WORK TO BE COMPLETED
Every line in the records below between the one holding "[(C_HQ + h0 * P, 256)], k8, True)" and the one holding "p0, 2 * p1))", inclusive, is to be set down exactly; all other lines are to be left out.
--- RECORD EXTRACTS Enclosed Below ---
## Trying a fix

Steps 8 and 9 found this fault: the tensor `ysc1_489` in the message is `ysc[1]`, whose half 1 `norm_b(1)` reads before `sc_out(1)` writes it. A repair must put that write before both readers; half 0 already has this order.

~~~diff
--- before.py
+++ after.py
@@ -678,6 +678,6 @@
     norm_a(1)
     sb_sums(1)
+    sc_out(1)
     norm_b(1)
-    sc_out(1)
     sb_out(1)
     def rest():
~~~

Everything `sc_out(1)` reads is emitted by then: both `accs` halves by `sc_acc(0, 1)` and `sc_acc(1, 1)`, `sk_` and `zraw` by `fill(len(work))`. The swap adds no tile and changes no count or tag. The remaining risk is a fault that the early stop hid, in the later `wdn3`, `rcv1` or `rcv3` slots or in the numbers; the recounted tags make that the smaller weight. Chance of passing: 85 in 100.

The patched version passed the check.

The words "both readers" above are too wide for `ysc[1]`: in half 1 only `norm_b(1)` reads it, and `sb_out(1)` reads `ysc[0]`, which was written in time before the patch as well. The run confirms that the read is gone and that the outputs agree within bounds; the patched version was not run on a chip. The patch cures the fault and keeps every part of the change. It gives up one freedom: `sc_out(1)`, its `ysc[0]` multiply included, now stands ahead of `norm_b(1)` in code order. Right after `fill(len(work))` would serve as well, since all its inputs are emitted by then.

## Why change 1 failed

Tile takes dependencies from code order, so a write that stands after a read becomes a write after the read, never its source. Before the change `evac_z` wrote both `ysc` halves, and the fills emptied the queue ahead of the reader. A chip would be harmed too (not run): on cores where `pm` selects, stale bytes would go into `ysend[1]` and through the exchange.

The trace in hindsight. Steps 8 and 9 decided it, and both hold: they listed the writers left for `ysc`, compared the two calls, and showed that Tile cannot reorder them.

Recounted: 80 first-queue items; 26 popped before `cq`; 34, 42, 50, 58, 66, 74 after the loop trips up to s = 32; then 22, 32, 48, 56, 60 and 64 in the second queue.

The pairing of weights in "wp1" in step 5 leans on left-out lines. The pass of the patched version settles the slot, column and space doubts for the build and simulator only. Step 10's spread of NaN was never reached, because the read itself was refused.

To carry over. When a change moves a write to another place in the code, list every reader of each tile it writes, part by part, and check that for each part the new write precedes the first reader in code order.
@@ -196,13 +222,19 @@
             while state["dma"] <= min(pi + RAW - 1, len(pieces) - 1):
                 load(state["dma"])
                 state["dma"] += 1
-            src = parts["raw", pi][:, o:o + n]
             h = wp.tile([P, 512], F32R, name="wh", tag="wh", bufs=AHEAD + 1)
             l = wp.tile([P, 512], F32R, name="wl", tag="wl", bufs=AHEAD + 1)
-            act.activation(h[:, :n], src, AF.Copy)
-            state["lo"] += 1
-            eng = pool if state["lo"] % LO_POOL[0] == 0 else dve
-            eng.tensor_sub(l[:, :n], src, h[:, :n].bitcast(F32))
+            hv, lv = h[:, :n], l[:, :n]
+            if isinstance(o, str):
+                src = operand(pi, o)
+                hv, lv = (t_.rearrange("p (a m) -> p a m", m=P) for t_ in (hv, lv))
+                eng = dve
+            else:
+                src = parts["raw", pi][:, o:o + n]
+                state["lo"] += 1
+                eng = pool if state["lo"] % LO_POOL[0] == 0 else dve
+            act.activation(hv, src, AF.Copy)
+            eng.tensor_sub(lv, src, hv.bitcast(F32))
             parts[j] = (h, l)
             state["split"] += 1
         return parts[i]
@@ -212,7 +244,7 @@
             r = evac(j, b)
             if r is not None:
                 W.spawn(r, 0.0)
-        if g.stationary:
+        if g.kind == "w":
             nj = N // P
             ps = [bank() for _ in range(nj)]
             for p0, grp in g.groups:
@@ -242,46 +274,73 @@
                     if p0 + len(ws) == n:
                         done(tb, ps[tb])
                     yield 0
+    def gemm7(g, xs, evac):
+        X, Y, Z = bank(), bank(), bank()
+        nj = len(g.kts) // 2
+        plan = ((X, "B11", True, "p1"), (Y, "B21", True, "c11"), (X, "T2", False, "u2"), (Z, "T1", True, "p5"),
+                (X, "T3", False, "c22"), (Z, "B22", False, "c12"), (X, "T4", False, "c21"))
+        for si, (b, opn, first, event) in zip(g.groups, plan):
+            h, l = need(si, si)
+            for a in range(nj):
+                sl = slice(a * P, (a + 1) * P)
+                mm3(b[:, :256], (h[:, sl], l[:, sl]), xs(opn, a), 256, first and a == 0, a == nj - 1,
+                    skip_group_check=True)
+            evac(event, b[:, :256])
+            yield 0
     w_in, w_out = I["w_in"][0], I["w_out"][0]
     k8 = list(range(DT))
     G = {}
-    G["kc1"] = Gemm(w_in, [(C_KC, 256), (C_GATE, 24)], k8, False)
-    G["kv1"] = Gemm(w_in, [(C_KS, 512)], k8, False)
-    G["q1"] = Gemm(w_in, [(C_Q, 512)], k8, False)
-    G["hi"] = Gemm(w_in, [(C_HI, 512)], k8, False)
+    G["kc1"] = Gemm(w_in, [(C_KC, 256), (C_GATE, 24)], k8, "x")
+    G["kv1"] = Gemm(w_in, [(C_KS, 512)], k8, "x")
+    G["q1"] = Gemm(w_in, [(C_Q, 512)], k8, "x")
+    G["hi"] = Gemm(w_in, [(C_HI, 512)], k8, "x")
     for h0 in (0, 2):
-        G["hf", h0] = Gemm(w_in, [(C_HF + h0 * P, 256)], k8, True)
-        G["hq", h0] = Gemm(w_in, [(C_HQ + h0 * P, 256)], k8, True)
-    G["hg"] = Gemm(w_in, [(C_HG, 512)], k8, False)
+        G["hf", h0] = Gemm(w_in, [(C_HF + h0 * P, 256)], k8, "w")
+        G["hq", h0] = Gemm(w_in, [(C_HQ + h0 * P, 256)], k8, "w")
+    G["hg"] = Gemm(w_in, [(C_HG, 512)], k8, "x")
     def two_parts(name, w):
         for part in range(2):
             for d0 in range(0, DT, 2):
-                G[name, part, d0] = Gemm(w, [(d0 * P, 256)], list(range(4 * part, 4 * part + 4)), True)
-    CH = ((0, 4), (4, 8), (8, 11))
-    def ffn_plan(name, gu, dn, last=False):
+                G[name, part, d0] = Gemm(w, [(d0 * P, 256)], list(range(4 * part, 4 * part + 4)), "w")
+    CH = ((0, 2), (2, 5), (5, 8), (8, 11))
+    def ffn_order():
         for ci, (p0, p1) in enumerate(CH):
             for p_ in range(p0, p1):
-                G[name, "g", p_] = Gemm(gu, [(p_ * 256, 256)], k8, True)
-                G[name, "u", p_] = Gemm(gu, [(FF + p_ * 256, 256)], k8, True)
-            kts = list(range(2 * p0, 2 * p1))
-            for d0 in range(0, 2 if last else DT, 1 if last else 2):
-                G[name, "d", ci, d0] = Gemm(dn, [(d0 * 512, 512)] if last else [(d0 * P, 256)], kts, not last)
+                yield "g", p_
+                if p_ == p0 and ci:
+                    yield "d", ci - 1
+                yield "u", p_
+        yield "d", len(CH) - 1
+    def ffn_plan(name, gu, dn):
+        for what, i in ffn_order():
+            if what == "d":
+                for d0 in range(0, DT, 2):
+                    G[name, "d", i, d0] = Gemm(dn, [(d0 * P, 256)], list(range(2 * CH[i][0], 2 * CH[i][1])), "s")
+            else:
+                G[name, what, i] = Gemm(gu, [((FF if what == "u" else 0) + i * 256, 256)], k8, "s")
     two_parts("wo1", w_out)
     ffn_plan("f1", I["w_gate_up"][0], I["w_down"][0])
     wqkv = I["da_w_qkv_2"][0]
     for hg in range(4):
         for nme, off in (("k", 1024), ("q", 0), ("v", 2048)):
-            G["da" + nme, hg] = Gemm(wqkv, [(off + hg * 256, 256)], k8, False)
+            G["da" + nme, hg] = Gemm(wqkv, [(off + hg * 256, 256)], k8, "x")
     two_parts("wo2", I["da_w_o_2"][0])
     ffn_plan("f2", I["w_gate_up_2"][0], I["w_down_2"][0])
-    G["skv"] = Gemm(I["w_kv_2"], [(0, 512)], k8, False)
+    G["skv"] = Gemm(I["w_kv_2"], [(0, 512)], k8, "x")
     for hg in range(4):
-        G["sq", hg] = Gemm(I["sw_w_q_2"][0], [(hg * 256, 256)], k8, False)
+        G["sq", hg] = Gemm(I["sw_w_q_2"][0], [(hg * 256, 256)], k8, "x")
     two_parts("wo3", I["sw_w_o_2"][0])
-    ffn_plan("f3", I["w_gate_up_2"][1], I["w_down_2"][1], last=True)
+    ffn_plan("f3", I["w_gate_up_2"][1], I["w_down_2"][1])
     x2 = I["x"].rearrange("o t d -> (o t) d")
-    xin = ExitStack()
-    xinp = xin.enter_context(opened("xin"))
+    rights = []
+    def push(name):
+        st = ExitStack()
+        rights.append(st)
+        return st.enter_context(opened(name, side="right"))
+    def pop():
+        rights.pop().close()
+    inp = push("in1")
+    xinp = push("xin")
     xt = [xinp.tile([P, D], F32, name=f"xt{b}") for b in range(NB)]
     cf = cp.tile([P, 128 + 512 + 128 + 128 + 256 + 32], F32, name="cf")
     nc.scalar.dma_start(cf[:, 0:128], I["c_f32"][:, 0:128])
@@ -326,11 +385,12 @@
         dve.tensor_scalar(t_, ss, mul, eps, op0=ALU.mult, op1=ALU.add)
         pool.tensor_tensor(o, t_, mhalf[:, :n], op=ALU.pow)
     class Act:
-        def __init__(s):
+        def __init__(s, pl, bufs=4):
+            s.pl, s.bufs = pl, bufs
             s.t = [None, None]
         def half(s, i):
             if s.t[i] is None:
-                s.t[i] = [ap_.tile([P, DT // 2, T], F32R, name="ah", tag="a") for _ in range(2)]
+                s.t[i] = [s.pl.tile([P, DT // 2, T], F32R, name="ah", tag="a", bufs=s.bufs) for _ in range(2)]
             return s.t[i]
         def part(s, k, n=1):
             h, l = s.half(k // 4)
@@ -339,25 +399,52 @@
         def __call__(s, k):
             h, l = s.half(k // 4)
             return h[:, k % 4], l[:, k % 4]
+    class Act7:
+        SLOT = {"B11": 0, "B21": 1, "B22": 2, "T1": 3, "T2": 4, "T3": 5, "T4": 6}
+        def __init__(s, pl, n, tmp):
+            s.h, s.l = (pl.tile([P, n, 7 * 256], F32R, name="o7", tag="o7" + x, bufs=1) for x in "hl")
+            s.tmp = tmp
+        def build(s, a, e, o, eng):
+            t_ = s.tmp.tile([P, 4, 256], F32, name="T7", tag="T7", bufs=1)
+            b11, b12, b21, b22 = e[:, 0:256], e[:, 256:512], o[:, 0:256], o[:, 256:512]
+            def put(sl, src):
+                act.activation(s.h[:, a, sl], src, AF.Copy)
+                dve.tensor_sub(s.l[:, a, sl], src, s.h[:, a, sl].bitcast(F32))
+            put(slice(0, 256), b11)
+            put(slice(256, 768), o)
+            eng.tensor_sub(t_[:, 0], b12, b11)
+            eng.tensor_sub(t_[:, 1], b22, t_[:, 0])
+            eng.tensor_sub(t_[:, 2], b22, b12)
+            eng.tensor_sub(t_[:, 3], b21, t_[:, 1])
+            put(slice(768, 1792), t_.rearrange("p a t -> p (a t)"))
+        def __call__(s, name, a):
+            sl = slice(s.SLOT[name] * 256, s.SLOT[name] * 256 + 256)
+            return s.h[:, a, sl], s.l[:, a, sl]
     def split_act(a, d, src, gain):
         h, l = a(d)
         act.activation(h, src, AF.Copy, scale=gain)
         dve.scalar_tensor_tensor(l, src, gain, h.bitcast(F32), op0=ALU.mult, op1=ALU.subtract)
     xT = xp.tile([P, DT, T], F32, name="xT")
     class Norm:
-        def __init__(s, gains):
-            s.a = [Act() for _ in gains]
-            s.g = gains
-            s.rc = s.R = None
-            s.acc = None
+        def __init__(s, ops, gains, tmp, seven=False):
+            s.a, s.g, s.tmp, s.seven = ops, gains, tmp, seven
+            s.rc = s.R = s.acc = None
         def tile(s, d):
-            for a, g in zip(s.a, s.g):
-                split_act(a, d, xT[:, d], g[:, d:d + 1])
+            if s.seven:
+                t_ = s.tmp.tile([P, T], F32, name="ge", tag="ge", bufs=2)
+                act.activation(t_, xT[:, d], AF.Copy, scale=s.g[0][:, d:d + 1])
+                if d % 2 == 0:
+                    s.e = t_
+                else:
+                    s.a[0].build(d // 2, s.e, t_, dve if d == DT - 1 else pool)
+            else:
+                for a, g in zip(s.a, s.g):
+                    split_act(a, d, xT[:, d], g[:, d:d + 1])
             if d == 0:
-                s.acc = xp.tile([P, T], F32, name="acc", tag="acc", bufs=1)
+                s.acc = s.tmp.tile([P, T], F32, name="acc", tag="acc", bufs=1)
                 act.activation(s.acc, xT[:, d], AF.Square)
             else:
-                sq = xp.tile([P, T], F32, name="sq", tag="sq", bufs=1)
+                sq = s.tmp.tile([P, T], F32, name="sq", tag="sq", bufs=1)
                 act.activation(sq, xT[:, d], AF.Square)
--- End of Enclosed RECORD EXTRACTS ---
ANSWER FOR THIS EXERCISE
-        G["hq", h0] = Gemm(w_in, [(C_HQ + h0 * P, 256)], k8, True)
-    G["hg"] = Gemm(w_in, [(C_HG, 512)], k8, False)
+        G["hf", h0] = Gemm(w_in, [(C_HF + h0 * P, 256)], k8, "w")
+        G["hq", h0] = Gemm(w_in, [(C_HQ + h0 * P, 256)], k8, "w")
+    G["hg"] = Gemm(w_in, [(C_HG, 512)], k8, "x")
     def two_parts(name, w):
         for part in range(2):
             for d0 in range(0, DT, 2):
-                G[name, part, d0] = Gemm(w, [(d0 * P, 256)], list(range(4 * part, 4 * part + 4)), True)
-    CH = ((0, 4), (4, 8), (8, 11))
-    def ffn_plan(name, gu, dn, last=False):
+                G[name, part, d0] = Gemm(w, [(d0 * P, 256)], list(range(4 * part, 4 * part + 4)), "w")
+    CH = ((0, 2), (2, 5), (5, 8), (8, 11))
+    def ffn_order():
         for ci, (p0, p1) in enumerate(CH):
             for p_ in range(p0, p1):
-                G[name, "g", p_] = Gemm(gu, [(p_ * 256, 256)], k8, True)
-                G[name, "u", p_] = Gemm(gu, [(FF + p_ * 256, 256)], k8, True)
-            kts = list(range(2 * p0, 2 * p1))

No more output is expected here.